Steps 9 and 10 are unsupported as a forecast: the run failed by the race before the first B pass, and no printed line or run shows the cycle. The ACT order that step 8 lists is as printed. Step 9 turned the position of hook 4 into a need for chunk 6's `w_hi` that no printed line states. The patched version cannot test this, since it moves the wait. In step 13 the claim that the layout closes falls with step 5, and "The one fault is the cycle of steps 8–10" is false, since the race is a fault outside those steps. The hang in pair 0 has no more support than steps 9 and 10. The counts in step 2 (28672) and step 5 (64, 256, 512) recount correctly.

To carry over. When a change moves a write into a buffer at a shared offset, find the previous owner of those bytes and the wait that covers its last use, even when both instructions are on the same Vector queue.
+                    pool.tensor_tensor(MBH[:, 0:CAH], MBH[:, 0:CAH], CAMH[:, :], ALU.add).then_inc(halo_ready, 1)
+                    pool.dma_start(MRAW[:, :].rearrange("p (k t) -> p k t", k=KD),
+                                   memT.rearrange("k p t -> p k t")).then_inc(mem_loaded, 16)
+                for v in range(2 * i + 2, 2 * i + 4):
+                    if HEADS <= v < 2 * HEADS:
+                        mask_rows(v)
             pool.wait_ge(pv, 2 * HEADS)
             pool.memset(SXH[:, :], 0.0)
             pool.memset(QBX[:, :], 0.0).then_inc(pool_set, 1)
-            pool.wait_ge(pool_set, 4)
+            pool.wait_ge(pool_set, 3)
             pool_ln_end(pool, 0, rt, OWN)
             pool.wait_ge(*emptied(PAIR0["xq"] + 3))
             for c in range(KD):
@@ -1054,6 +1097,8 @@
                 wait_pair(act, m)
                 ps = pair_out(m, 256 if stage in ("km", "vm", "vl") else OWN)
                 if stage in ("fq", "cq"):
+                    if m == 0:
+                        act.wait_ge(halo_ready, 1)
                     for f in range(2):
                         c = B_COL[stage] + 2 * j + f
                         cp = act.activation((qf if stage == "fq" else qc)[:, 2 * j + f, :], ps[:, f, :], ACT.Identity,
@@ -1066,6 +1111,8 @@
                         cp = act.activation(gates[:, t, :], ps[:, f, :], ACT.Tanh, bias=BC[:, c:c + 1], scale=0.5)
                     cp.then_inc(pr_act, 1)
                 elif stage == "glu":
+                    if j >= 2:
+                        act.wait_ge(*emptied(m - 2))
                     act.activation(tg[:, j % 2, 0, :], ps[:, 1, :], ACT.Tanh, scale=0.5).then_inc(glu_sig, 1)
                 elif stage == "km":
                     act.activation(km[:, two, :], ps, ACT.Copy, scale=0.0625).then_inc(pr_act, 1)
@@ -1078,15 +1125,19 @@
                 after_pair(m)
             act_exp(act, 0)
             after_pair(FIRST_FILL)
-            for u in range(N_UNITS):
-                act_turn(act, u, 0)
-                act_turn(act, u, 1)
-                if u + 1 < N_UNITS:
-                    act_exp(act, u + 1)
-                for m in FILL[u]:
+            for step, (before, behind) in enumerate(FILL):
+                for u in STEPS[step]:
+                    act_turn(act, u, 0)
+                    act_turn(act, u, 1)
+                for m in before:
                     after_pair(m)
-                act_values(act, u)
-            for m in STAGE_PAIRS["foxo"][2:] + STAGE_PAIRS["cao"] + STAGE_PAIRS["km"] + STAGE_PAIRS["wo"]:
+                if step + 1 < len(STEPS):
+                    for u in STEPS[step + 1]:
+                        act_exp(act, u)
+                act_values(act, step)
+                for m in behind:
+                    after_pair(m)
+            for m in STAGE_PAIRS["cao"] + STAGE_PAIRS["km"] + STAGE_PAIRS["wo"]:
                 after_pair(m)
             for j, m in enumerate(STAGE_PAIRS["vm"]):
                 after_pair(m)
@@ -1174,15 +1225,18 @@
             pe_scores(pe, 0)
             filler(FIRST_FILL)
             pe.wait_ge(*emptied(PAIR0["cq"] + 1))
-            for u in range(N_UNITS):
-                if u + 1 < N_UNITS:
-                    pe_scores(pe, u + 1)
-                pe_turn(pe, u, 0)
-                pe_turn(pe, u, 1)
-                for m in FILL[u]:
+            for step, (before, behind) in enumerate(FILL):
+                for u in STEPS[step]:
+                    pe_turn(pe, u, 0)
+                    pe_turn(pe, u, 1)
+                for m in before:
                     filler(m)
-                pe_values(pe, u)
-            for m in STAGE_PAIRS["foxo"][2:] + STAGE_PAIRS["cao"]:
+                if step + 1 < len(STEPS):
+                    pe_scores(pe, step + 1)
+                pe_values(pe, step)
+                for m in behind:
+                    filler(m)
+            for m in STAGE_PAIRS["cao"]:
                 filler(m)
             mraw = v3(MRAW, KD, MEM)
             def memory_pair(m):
================
→ How to complete this task
What belongs in the answer is each line of the listing that contains the word "else".

→ Task output
                 ps = pair_out(m, 256 if stage in ("km", "vm", "vl") else OWN)
                         cp = act.activation((qf if stage == "fq" else qc)[:, 2 * j + f, :], ps[:, f, :], ACT.Identity,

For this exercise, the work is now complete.